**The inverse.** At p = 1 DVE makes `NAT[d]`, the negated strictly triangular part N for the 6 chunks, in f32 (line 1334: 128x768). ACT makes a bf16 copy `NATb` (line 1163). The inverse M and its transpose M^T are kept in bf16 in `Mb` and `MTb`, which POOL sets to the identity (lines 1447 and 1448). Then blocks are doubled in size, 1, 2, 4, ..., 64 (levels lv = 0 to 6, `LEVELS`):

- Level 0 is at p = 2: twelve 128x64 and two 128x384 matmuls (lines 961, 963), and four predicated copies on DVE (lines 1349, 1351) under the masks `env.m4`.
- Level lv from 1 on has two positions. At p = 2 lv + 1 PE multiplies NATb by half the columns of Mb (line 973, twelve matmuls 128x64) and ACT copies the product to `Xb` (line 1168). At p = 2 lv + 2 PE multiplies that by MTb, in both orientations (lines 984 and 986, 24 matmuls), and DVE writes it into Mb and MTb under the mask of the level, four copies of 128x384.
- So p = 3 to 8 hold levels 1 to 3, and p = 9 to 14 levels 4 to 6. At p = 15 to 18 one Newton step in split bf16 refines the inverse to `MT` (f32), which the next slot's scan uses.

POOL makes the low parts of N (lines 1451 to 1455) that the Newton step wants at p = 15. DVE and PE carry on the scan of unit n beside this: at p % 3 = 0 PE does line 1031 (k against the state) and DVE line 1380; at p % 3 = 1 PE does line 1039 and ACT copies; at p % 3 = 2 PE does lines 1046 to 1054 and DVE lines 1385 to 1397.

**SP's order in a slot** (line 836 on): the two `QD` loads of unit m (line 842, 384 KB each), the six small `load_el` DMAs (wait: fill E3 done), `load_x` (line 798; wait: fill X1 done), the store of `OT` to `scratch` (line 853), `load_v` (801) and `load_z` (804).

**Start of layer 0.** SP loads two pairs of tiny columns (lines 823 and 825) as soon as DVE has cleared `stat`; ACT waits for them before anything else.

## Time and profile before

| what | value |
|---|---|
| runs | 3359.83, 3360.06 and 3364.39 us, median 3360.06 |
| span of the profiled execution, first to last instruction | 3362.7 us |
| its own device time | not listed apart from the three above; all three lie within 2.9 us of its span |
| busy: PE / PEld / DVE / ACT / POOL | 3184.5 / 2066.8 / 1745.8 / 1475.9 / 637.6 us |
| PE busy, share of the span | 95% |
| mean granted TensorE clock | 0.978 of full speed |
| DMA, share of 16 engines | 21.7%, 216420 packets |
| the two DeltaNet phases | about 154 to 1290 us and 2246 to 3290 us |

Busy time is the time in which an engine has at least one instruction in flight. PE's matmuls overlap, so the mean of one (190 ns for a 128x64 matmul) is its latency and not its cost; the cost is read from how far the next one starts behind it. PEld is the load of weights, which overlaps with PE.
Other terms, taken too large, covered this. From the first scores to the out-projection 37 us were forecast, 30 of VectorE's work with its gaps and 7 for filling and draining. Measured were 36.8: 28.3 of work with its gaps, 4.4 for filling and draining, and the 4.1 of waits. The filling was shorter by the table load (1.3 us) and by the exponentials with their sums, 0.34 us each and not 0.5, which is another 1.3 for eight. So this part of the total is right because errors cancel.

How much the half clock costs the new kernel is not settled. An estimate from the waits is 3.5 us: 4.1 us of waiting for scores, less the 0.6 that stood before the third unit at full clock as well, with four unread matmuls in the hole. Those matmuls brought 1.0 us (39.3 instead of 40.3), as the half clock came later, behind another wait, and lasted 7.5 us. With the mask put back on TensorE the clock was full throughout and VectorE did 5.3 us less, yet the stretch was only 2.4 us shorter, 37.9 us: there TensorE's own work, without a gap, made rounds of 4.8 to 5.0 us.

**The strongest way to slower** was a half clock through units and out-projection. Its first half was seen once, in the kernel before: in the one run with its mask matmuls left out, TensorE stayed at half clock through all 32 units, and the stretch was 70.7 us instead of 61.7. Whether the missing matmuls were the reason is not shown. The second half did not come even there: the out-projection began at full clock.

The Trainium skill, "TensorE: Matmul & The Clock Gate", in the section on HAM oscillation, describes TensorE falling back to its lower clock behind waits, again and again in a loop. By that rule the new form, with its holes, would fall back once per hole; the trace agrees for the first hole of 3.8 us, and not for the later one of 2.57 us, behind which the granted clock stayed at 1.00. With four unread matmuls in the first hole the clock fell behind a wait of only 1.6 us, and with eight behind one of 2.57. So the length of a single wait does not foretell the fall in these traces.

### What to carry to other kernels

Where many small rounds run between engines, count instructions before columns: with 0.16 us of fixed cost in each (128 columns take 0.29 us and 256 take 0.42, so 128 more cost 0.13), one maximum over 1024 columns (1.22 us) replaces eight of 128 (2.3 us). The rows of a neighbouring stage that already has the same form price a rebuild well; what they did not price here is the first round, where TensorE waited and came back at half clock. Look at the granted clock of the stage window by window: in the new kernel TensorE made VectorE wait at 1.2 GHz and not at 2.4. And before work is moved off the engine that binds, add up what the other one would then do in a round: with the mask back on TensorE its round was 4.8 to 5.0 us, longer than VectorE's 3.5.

• • • • • • •

Lines above that contain the string "carry" make up the answer.

THE ANSWER -
POOL makes the low parts of N (lines 1451 to 1455) that the Newton step wants at p = 15. DVE and PE carry on the scan of unit n beside this: at p % 3 = 0 PE does line 1031 (k against the state) and DVE line 1380; at p % 3 = 1 PE does line 1039 and ACT copies; at p % 3 = 2 PE does lines 1046 to 1054 and DVE lines 1385 to 1397.
### What to carry to other kernels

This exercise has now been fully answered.